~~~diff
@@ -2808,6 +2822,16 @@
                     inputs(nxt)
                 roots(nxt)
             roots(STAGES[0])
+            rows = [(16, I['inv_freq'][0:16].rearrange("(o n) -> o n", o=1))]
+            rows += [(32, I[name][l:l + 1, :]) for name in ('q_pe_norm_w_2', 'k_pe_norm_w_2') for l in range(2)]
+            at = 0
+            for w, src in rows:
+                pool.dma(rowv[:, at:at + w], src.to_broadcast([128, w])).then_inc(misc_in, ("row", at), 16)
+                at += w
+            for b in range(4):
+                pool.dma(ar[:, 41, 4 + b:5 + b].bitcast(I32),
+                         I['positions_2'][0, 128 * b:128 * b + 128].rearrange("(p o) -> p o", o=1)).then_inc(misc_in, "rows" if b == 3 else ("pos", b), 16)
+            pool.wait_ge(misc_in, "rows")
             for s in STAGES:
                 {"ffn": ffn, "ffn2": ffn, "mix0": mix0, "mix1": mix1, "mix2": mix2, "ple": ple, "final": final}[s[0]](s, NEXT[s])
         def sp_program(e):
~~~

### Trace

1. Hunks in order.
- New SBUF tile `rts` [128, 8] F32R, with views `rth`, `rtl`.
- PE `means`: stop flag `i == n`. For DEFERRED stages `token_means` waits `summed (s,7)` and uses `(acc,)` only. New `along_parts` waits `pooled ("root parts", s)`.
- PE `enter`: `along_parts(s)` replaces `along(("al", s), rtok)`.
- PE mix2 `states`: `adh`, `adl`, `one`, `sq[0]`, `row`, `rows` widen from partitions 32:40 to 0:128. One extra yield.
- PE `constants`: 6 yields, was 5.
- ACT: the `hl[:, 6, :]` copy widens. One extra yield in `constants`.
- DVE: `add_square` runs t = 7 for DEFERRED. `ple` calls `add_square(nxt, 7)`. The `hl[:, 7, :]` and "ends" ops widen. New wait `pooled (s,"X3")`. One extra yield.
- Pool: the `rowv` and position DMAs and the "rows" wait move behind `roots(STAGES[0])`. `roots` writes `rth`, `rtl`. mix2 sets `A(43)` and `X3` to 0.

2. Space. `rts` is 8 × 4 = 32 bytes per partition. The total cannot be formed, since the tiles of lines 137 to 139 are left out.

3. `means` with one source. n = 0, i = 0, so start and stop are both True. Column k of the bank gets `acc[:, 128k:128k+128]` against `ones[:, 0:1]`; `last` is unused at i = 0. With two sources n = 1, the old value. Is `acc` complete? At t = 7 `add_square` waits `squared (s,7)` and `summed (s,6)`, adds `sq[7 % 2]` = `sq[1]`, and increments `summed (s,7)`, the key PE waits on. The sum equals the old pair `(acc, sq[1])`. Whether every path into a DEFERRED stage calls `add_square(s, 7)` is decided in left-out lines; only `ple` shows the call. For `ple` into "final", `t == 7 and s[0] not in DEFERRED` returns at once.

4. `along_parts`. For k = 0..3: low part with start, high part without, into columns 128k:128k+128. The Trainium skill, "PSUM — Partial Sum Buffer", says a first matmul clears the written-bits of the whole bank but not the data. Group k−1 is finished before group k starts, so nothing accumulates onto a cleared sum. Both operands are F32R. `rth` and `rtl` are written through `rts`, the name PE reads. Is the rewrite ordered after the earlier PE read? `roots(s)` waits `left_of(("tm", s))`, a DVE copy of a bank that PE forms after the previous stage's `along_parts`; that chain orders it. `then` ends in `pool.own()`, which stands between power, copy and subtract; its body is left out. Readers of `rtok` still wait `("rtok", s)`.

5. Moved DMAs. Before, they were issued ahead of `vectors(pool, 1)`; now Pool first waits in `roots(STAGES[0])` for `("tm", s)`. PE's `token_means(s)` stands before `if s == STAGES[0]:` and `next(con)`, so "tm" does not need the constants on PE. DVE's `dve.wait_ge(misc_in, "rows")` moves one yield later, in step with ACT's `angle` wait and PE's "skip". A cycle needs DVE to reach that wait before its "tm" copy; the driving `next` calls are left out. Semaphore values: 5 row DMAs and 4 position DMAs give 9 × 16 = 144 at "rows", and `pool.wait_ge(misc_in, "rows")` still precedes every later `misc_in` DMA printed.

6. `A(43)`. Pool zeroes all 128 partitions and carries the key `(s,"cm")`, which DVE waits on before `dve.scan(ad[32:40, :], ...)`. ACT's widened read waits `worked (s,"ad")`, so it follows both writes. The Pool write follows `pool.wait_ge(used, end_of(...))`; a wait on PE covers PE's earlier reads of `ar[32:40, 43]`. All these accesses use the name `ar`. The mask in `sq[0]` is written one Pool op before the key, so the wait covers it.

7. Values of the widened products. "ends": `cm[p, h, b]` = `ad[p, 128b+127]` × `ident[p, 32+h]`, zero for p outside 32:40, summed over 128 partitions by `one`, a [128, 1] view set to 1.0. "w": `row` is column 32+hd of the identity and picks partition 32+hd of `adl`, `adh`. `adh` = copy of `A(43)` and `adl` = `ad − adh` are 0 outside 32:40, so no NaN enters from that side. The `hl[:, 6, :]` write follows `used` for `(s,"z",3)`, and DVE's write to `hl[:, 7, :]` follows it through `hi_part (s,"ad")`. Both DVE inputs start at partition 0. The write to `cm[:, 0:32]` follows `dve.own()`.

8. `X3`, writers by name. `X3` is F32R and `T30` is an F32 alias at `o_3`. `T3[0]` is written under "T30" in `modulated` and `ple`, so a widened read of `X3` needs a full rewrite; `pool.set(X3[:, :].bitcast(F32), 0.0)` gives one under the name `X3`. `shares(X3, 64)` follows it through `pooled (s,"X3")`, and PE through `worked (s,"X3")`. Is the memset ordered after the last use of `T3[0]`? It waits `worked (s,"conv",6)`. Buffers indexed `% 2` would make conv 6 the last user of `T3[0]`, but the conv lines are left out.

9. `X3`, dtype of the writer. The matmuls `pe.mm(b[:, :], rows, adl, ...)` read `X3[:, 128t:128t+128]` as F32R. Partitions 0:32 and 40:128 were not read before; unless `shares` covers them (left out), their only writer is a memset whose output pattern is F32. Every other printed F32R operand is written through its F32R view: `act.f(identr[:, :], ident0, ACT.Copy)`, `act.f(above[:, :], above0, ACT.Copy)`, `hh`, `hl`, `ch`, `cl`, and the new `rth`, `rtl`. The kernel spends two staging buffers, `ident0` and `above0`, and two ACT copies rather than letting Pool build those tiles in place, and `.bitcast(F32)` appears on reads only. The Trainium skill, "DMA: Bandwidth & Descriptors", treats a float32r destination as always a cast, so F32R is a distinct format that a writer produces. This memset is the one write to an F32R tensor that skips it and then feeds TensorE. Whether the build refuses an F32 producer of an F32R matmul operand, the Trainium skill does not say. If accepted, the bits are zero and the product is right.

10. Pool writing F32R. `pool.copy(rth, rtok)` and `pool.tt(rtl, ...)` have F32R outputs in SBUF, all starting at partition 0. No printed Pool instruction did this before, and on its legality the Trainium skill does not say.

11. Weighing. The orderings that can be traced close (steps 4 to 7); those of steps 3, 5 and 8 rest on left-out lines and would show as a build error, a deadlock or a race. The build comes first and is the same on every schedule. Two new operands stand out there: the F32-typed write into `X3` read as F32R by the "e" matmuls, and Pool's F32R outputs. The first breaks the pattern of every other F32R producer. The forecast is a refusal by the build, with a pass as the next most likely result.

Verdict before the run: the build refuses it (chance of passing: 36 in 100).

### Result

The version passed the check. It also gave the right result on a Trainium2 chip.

## Exercise goal
Using the records above, report each line that contains the word "stop" by copying it.

## Response for this exercise
- PE `means`: stop flag `i == n`. For DEFERRED stages `token_means` waits `summed (s,7)` and uses `(acc,)` only. New `along_parts` waits `pooled ("root parts", s)`.
3. `means` with one source. n = 0, i = 0, so start and stop are both True. Column k of the bank gets `acc[:, 128k:128k+128]` against `ones[:, 0:1]`; `last` is unused at i = 0. With two sources n = 1, the old value. Is `acc` complete? At t = 7 `add_square` waits `squared (s,7)` and `summed (s,6)`, adds `sq[7 % 2]` = `sq[1]`, and increments `summed (s,7)`, the key PE waits on. The sum equals the old pair `(acc, sq[1])`. Whether every path into a DEFERRED stage calls `add_square(s, 7)` is decided in left-out lines; only `ple` shows the call. For `ple` into "final", `t == 7 and s[0] not in DEFERRED` returns at once.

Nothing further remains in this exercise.